Top of ENTRIES SUPPLIED

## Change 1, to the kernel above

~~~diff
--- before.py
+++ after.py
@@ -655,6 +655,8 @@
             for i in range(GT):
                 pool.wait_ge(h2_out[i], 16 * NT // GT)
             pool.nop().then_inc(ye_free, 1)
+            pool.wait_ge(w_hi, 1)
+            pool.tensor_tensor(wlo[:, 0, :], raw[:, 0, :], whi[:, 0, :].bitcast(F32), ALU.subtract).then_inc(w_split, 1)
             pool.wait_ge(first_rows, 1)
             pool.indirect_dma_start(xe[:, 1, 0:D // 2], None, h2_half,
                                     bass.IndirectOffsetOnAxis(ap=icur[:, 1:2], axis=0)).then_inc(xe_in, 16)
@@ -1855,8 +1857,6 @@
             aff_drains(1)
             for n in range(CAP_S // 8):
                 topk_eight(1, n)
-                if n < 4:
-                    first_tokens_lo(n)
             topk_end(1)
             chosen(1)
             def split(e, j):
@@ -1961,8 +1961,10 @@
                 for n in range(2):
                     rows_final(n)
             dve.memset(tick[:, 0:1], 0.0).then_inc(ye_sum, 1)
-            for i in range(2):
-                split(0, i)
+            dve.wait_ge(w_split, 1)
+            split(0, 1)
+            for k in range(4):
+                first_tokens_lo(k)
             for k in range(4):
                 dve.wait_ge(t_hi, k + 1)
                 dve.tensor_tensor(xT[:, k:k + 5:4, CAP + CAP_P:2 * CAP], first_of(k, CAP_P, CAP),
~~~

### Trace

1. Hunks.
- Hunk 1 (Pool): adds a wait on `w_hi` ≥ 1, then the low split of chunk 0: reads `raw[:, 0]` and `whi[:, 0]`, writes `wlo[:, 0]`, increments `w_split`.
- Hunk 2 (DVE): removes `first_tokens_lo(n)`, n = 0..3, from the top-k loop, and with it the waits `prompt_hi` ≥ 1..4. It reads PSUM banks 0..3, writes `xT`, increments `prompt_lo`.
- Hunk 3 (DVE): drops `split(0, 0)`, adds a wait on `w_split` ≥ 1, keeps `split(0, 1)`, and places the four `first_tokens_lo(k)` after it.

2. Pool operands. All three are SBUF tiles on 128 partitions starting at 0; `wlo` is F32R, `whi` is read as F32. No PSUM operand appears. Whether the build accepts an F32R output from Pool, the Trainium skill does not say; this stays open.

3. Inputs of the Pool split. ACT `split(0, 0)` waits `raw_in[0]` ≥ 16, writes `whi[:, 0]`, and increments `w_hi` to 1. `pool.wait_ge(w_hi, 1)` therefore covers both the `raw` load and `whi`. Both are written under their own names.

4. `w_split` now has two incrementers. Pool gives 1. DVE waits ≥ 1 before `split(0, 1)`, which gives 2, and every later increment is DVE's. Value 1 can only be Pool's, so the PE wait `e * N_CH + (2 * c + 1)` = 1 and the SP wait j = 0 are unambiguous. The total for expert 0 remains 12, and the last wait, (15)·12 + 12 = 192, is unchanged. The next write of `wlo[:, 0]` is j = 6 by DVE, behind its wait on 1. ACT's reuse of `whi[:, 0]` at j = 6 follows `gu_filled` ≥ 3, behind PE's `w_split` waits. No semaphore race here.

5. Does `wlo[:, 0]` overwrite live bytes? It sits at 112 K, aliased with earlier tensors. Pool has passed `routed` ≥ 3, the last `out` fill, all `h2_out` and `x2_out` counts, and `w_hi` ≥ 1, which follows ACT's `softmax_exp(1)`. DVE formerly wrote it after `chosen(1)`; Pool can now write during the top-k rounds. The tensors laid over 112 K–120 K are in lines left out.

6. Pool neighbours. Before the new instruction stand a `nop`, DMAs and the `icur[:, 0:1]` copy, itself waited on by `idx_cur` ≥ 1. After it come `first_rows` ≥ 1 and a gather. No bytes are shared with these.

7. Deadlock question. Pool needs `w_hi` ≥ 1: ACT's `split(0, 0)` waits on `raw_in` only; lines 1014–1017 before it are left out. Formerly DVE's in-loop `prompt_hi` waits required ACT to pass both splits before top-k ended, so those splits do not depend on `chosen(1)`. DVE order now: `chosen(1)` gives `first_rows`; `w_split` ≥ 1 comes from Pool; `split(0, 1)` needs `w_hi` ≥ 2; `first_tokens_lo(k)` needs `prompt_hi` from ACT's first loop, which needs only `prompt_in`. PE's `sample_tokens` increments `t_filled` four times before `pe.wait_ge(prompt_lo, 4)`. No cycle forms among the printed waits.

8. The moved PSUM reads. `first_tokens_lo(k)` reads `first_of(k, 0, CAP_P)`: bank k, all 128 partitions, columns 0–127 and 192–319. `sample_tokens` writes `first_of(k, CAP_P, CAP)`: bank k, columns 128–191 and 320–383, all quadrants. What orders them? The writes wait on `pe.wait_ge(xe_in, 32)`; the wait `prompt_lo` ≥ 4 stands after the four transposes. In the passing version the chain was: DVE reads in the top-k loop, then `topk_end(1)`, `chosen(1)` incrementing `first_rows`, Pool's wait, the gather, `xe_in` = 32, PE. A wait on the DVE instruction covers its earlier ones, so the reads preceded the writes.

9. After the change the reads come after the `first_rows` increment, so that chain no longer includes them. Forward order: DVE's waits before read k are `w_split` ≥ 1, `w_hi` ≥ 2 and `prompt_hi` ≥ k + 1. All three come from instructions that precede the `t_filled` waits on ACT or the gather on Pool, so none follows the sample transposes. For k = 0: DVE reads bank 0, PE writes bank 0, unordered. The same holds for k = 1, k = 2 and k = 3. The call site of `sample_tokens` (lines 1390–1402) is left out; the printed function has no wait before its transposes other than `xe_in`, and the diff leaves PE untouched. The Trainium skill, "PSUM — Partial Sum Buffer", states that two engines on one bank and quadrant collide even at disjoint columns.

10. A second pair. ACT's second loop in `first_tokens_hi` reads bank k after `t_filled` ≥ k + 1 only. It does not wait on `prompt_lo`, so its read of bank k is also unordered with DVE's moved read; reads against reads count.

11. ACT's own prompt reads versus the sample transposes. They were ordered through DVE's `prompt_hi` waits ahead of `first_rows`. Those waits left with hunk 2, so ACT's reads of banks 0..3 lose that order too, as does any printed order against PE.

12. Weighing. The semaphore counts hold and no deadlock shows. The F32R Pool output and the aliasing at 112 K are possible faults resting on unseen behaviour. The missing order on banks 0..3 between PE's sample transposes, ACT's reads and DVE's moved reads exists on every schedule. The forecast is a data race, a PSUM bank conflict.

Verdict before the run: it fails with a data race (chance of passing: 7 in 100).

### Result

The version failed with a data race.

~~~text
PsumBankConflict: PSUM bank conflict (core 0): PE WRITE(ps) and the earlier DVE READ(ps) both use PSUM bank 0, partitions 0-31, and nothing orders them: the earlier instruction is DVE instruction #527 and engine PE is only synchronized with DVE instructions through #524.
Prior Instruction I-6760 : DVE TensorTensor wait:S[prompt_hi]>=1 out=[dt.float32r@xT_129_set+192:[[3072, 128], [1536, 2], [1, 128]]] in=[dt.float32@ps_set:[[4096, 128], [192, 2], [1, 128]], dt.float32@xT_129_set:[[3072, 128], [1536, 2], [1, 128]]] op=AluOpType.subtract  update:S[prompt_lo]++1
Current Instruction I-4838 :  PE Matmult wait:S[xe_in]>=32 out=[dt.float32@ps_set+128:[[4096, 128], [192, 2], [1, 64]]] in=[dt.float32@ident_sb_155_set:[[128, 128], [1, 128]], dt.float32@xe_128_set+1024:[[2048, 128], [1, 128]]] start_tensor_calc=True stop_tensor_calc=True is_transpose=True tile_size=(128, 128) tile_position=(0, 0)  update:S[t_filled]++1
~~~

Bottom of ENTRIES SUPPLIED

- [TASK STATEMENT]: The response must consist of the lines above, from the first one through the line containing "pool.indirect_dma_start(xe[:, 1, 0:D", reproduced exactly.

- [YOUR RESPONSE]:
## Change 1, to the kernel above

~~~diff
--- before.py
+++ after.py
@@ -655,6 +655,8 @@
             for i in range(GT):
                 pool.wait_ge(h2_out[i], 16 * NT // GT)
             pool.nop().then_inc(ye_free, 1)
+            pool.wait_ge(w_hi, 1)
+            pool.tensor_tensor(wlo[:, 0, :], raw[:, 0, :], whi[:, 0, :].bitcast(F32), ALU.subtract).then_inc(w_split, 1)
             pool.wait_ge(first_rows, 1)
             pool.indirect_dma_start(xe[:, 1, 0:D // 2], None, h2_half,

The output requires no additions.